• **MATERIAL PROVIDED**
##############################
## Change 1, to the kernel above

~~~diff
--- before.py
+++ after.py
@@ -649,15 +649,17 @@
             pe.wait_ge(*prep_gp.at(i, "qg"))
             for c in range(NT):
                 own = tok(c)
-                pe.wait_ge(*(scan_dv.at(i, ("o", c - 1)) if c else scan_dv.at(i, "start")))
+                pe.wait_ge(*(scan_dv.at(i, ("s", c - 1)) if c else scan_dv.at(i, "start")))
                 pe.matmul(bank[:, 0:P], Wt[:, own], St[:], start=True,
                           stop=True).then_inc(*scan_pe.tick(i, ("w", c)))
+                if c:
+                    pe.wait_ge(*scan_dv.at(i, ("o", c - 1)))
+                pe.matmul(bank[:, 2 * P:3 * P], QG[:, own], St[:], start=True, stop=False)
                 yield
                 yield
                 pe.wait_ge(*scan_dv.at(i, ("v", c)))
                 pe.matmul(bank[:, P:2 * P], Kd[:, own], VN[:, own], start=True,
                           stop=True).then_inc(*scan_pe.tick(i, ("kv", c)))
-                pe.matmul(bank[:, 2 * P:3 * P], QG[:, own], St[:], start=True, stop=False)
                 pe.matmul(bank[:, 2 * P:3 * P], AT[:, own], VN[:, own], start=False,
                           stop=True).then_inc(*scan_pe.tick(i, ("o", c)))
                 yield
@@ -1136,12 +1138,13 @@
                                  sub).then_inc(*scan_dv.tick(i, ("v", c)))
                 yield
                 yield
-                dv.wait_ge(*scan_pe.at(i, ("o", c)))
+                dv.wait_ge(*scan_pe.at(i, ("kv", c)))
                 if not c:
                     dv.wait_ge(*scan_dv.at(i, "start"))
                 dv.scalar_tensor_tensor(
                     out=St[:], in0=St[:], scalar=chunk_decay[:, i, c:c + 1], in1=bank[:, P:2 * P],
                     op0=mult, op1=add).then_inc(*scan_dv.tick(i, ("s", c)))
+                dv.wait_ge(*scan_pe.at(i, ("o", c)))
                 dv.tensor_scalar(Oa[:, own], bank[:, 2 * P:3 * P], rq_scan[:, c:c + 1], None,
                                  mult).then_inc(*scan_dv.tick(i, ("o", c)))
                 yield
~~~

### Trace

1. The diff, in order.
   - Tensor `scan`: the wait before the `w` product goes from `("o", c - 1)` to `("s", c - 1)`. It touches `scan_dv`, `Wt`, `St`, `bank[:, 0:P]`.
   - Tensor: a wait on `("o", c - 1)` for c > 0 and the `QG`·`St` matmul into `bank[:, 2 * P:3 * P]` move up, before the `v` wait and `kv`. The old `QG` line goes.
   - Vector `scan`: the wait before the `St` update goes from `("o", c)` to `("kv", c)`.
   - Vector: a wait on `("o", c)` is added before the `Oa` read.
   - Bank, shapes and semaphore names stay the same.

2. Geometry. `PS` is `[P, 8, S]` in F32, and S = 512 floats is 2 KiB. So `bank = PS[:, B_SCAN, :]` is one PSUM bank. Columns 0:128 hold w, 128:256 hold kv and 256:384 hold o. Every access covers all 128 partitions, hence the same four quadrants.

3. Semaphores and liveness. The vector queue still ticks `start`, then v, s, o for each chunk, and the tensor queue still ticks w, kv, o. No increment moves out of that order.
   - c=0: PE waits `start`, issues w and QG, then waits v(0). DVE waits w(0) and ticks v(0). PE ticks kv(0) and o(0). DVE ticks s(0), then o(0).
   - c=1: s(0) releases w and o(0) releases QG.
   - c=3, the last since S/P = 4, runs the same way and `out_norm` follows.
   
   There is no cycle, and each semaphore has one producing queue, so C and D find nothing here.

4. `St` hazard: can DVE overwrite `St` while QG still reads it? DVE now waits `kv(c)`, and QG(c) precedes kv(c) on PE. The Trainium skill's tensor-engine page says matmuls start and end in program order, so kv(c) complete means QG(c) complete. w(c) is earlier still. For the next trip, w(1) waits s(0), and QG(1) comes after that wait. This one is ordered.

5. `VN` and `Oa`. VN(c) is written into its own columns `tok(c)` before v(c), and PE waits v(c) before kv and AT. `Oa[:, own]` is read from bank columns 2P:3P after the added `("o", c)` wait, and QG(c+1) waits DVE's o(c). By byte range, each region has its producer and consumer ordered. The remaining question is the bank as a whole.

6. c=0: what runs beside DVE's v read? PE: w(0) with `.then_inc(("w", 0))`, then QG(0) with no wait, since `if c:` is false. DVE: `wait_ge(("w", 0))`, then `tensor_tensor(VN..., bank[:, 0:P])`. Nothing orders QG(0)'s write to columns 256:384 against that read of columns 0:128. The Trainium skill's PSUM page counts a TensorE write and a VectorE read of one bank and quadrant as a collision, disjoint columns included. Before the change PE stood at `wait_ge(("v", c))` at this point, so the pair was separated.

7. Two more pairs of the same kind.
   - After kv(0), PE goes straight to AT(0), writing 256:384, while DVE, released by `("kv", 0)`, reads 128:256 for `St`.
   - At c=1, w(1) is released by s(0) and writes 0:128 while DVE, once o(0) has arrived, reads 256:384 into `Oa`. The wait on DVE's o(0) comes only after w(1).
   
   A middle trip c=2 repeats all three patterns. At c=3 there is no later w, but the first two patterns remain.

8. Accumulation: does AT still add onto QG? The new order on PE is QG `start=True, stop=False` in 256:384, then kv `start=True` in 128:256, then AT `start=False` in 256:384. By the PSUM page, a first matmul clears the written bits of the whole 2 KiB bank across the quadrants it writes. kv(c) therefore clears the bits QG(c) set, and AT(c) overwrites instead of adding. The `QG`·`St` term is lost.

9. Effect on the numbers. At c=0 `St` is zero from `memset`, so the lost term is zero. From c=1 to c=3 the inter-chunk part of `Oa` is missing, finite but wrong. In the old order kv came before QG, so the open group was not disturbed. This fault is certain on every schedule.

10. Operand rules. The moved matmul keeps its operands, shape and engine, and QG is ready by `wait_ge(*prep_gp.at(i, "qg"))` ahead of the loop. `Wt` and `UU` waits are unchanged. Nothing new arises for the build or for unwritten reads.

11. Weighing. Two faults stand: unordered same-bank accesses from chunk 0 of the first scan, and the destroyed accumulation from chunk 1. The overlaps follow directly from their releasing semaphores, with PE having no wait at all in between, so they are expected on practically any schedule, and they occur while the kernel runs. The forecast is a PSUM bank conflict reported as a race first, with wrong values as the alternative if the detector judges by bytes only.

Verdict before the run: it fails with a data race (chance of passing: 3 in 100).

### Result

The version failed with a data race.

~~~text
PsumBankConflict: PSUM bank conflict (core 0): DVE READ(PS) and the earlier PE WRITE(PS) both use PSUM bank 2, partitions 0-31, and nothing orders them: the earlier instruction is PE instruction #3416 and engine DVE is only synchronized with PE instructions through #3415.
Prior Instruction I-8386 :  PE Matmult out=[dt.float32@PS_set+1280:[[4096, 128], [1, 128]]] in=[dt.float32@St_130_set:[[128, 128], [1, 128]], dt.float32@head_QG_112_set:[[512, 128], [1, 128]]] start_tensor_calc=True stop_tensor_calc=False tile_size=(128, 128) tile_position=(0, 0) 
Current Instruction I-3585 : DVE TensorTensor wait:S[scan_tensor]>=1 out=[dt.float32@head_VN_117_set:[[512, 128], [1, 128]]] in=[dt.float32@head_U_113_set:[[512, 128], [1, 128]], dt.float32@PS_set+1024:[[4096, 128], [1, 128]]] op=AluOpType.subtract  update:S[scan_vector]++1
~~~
##############################
• **PROMPT**
What is needed here is how many lines of the entries contain "ticks"; give that number alone.

• **OUTPUT OF THE TASK**
2